## Your task:
Could you copy the lines below exactly, leaving none out?

## Exercise data:
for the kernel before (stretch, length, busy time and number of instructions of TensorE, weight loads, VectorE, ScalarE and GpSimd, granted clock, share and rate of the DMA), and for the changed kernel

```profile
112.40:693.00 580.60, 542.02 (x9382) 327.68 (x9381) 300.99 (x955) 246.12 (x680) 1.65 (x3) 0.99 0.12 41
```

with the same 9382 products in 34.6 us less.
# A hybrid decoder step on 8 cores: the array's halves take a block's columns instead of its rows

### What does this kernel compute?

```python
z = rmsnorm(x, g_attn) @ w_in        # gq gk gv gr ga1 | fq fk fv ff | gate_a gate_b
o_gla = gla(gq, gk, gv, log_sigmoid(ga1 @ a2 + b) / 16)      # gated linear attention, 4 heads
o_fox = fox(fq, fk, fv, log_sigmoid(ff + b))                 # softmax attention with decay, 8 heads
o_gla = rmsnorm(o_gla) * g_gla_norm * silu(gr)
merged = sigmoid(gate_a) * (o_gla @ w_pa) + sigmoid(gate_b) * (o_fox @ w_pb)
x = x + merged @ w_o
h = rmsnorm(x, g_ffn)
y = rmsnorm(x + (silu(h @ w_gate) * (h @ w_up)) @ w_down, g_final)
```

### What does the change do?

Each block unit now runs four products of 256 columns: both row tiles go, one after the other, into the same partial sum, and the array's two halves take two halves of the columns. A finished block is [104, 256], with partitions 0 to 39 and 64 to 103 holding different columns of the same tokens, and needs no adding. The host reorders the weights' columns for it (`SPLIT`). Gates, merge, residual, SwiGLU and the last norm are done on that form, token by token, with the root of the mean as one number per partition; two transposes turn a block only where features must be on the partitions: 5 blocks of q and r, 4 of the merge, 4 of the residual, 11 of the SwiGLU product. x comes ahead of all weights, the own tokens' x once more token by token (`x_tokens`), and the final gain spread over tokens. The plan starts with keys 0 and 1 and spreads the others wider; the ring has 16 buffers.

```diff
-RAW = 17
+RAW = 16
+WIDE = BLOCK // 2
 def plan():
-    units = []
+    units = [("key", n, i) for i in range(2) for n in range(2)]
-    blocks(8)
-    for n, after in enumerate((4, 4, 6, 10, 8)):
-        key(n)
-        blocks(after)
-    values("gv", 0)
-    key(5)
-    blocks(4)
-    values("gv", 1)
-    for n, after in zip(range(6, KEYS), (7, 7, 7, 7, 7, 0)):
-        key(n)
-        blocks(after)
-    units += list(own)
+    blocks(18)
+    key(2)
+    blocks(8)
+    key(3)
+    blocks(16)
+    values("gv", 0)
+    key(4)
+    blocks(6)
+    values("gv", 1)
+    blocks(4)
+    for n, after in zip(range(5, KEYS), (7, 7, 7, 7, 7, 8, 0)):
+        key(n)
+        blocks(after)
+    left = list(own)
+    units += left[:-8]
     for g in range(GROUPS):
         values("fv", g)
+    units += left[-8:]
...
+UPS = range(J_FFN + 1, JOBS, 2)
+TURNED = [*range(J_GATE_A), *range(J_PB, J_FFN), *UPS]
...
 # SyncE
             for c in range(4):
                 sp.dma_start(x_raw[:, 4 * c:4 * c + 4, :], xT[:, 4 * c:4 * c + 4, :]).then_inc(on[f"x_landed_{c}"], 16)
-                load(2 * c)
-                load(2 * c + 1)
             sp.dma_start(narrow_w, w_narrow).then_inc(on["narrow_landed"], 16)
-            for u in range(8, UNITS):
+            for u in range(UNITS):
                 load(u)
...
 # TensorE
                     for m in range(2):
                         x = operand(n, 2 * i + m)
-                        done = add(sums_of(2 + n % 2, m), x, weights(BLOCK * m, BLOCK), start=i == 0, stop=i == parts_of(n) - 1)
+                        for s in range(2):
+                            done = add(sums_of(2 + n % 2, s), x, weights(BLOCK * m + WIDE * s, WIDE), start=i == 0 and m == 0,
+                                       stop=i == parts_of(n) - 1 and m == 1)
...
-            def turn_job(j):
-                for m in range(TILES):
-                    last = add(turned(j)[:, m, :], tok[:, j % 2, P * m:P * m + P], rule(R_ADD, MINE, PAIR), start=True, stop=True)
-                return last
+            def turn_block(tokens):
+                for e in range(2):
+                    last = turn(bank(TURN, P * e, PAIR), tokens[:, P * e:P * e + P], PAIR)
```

## Exercise result:
for the kernel before (stretch, length, busy time and number of instructions of TensorE, weight loads, VectorE, ScalarE and GpSimd, granted clock, share and rate of the DMA), and for the changed kernel

```profile
112.40:693.00 580.60, 542.02 (x9382) 327.68 (x9381) 300.99 (x955) 246.12 (x680) 1.65 (x3) 0.99 0.12 41
```

with the same 9382 products in 34.6 us less.
# A hybrid decoder step on 8 cores: the array's halves take a block's columns instead of its rows

### What does this kernel compute?

```python
z = rmsnorm(x, g_attn) @ w_in        # gq gk gv gr ga1 | fq fk fv ff | gate_a gate_b
o_gla = gla(gq, gk, gv, log_sigmoid(ga1 @ a2 + b) / 16)      # gated linear attention, 4 heads
o_fox = fox(fq, fk, fv, log_sigmoid(ff + b))                 # softmax attention with decay, 8 heads
o_gla = rmsnorm(o_gla) * g_gla_norm * silu(gr)
merged = sigmoid(gate_a) * (o_gla @ w_pa) + sigmoid(gate_b) * (o_fox @ w_pb)
x = x + merged @ w_o
h = rmsnorm(x, g_ffn)
y = rmsnorm(x + (silu(h @ w_gate) * (h @ w_up)) @ w_down, g_final)
```

### What does the change do?

Each block unit now runs four products of 256 columns: both row tiles go, one after the other, into the same partial sum, and the array's two halves take two halves of the columns. A finished block is [104, 256], with partitions 0 to 39 and 64 to 103 holding different columns of the same tokens, and needs no adding. The host reorders the weights' columns for it (`SPLIT`). Gates, merge, residual, SwiGLU and the last norm are done on that form, token by token, with the root of the mean as one number per partition; two transposes turn a block only where features must be on the partitions: 5 blocks of q and r, 4 of the merge, 4 of the residual, 11 of the SwiGLU product. x comes ahead of all weights, the own tokens' x once more token by token (`x_tokens`), and the final gain spread over tokens. The plan starts with keys 0 and 1 and spreads the others wider; the ring has 16 buffers.

```diff
-RAW = 17
+RAW = 16
+WIDE = BLOCK // 2
 def plan():
-    units = []
+    units = [("key", n, i) for i in range(2) for n in range(2)]
-    blocks(8)
-    for n, after in enumerate((4, 4, 6, 10, 8)):
-        key(n)
-        blocks(after)
-    values("gv", 0)
-    key(5)
-    blocks(4)
-    values("gv", 1)
-    for n, after in zip(range(6, KEYS), (7, 7, 7, 7, 7, 0)):
-        key(n)
-        blocks(after)
-    units += list(own)
+    blocks(18)
+    key(2)
+    blocks(8)
+    key(3)
+    blocks(16)
+    values("gv", 0)
+    key(4)
+    blocks(6)
+    values("gv", 1)
+    blocks(4)
+    for n, after in zip(range(5, KEYS), (7, 7, 7, 7, 7, 8, 0)):
+        key(n)
+        blocks(after)
+    left = list(own)
+    units += left[:-8]
     for g in range(GROUPS):
         values("fv", g)
+    units += left[-8:]
...
+UPS = range(J_FFN + 1, JOBS, 2)
+TURNED = [*range(J_GATE_A), *range(J_PB, J_FFN), *UPS]
...
 # SyncE
             for c in range(4):
                 sp.dma_start(x_raw[:, 4 * c:4 * c + 4, :], xT[:, 4 * c:4 * c + 4, :]).then_inc(on[f"x_landed_{c}"], 16)
-                load(2 * c)
-                load(2 * c + 1)
             sp.dma_start(narrow_w, w_narrow).then_inc(on["narrow_landed"], 16)
-            for u in range(8, UNITS):
+            for u in range(UNITS):
                 load(u)
...
 # TensorE
                     for m in range(2):
                         x = operand(n, 2 * i + m)
-                        done = add(sums_of(2 + n % 2, m), x, weights(BLOCK * m, BLOCK), start=i == 0, stop=i == parts_of(n) - 1)
+                        for s in range(2):
+                            done = add(sums_of(2 + n % 2, s), x, weights(BLOCK * m + WIDE * s, WIDE), start=i == 0 and m == 0,
+                                       stop=i == parts_of(n) - 1 and m == 1)
...
-            def turn_job(j):
-                for m in range(TILES):
-                    last = add(turned(j)[:, m, :], tok[:, j % 2, P * m:P * m + P], rule(R_ADD, MINE, PAIR), start=True, stop=True)
-                return last
+            def turn_block(tokens):
+                for e in range(2):
+                    last = turn(bank(TURN, P * e, PAIR), tokens[:, P * e:P * e + P], PAIR)
```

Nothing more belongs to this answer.